* _TASK GOAL_
From the entries below, return only the lines starting at the one that contains "11. The i=0" and ending at the one that contains "13. Remaining places, briefly.", exactly as they stand.

Recorded data:
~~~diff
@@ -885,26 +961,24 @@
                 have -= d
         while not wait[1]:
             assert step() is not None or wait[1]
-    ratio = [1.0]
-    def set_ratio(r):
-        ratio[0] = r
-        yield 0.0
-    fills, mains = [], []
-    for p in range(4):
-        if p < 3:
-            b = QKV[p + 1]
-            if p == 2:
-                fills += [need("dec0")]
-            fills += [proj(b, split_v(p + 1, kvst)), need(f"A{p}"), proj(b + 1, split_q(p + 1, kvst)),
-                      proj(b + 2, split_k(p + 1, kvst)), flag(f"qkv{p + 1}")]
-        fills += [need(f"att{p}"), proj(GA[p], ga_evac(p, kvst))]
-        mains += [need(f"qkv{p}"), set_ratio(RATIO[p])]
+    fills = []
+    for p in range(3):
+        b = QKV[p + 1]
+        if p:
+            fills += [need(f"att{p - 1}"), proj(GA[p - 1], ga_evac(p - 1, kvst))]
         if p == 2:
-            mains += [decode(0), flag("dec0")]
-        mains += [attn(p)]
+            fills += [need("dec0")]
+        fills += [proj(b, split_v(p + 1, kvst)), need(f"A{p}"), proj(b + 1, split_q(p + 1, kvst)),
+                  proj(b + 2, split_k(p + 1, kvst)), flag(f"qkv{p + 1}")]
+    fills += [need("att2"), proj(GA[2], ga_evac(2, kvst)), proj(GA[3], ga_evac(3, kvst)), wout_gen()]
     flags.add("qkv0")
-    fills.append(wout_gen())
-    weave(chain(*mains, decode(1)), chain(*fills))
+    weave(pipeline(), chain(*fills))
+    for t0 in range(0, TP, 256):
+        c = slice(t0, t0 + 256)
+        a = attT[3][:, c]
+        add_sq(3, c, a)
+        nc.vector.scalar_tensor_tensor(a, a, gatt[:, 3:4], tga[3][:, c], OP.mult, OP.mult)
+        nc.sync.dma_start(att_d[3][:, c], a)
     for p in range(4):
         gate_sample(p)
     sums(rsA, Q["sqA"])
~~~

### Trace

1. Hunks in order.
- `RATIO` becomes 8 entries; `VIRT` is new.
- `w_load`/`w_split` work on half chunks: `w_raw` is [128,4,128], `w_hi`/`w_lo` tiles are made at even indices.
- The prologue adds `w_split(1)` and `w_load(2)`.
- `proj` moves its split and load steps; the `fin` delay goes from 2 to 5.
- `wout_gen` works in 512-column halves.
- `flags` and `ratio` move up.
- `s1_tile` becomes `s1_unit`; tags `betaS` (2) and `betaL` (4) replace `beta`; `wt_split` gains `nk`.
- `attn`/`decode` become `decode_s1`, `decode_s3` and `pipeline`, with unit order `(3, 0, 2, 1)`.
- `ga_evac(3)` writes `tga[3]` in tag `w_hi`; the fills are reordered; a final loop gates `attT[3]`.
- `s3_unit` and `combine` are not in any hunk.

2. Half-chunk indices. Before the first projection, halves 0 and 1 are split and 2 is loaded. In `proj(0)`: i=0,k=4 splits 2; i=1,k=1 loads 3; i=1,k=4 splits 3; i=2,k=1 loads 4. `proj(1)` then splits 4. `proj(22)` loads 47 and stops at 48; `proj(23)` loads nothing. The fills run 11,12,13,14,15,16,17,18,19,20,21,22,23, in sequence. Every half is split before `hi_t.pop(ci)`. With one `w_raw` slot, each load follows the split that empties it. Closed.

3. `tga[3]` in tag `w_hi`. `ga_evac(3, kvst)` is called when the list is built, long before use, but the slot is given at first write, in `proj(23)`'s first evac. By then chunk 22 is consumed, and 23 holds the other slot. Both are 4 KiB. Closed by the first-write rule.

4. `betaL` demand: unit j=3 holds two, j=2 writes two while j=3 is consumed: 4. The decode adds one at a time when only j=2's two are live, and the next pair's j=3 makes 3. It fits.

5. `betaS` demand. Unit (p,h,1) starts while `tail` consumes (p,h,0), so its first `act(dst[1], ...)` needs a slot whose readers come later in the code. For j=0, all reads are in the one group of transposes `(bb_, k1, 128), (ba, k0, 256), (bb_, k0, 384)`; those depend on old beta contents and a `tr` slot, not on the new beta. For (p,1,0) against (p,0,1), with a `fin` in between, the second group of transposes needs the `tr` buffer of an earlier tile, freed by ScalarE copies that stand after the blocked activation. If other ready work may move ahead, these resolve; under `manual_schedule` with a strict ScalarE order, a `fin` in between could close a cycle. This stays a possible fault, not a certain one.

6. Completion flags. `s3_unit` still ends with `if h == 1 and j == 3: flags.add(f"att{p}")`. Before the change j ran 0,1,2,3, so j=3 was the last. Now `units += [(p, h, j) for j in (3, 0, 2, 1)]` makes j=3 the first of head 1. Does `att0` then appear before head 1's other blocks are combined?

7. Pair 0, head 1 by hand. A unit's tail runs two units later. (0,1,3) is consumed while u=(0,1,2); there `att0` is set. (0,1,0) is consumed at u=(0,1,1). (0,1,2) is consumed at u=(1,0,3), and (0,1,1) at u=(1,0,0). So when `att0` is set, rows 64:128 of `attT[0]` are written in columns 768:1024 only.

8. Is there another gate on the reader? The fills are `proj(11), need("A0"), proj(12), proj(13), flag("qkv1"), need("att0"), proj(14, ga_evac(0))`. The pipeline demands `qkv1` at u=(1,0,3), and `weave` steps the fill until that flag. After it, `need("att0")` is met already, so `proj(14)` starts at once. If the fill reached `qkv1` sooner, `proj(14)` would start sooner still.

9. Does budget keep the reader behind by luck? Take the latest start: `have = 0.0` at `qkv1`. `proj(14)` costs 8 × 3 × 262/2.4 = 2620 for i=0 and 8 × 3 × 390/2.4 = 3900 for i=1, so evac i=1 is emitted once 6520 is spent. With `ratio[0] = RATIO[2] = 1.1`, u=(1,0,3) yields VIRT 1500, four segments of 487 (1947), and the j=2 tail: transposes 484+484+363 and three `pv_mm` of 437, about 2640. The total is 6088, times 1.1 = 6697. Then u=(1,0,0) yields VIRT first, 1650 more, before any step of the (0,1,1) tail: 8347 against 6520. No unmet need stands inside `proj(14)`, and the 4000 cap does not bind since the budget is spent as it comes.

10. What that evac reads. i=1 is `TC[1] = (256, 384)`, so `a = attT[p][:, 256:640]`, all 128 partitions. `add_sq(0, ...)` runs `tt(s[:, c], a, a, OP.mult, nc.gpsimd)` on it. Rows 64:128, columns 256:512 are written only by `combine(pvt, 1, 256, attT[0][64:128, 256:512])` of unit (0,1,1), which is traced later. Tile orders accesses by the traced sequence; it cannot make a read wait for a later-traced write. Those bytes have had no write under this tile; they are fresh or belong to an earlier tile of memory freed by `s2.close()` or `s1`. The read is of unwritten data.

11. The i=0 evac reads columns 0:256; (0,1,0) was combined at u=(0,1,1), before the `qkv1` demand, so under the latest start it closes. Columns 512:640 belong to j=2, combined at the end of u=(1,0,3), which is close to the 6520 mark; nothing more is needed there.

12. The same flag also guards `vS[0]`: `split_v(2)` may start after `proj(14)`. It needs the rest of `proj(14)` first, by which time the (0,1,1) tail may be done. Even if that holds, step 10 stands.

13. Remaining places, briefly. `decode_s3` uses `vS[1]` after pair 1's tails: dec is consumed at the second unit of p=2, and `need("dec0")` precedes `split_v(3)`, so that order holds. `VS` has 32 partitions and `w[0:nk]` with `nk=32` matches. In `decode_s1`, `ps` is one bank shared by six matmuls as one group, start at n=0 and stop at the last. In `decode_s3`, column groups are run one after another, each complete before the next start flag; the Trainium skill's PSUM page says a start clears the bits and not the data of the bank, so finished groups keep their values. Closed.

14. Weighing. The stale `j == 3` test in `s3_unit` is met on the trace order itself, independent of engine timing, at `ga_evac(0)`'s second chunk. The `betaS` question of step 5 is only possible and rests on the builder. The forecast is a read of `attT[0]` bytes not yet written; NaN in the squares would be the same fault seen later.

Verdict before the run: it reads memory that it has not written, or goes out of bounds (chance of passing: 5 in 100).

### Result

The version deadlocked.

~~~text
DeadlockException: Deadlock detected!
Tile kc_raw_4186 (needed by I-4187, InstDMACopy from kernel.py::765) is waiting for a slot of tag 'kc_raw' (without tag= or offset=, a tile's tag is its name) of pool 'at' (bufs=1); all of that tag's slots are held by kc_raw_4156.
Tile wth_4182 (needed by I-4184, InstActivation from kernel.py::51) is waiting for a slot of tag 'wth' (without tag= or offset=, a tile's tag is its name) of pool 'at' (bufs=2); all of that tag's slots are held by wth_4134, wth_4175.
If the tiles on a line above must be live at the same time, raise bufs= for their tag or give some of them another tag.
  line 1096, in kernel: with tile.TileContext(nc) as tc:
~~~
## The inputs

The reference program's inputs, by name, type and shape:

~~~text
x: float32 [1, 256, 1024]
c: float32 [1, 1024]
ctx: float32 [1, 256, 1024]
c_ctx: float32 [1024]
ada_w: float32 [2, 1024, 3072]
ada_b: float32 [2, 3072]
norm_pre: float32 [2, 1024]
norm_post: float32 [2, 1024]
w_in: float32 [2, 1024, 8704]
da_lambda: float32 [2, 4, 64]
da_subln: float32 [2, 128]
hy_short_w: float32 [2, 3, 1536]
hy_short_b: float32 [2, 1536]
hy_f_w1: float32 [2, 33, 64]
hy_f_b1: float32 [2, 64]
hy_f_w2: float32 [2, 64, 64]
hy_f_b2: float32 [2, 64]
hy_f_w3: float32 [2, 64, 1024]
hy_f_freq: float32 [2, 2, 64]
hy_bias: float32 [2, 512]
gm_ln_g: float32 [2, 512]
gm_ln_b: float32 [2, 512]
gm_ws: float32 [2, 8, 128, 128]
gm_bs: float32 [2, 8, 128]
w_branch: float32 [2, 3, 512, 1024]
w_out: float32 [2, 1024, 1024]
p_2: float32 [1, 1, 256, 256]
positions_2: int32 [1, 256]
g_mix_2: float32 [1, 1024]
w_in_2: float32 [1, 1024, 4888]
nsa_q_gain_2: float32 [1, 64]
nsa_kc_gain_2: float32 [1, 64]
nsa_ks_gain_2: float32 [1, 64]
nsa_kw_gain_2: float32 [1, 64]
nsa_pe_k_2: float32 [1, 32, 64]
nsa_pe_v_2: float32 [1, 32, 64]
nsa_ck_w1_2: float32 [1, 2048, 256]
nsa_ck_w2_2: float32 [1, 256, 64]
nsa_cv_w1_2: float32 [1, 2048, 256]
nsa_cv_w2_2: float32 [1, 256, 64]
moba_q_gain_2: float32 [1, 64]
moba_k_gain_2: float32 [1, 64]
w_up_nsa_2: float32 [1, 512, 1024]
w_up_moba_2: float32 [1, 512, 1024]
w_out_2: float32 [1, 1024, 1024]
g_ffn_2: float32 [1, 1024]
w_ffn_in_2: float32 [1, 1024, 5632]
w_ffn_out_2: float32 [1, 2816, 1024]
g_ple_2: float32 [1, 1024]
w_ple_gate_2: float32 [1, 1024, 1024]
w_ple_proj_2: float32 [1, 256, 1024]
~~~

* _RESPONSE AREA_
11. The i=0 evac reads columns 0:256; (0,1,0) was combined at u=(0,1,1), before the `qkv1` demand, so under the latest start it closes. Columns 512:640 belong to j=2, combined at the end of u=(1,0,3), which is close to the 6520 mark; nothing more is needed there.

12. The same flag also guards `vS[0]`: `split_v(2)` may start after `proj(14)`. It needs the rest of `proj(14)` first, by which time the (0,1,1) tail may be done. Even if that holds, step 10 stands.

13. Remaining places, briefly. `decode_s3` uses `vS[1]` after pair 1's tails: dec is consumed at the second unit of p=2, and `need("dec0")` precedes `split_v(3)`, so that order holds. `VS` has 32 partitions and `w[0:nk]` with `nk=32` matches. In `decode_s1`, `ps` is one bank shared by six matmuls as one group, start at n=0 and stop at the last. In `decode_s3`, column groups are run one after another, each complete before the next start flag; the Trainium skill's PSUM page says a start clears the bits and not the data of the bank, so finished groups keep their values. Closed.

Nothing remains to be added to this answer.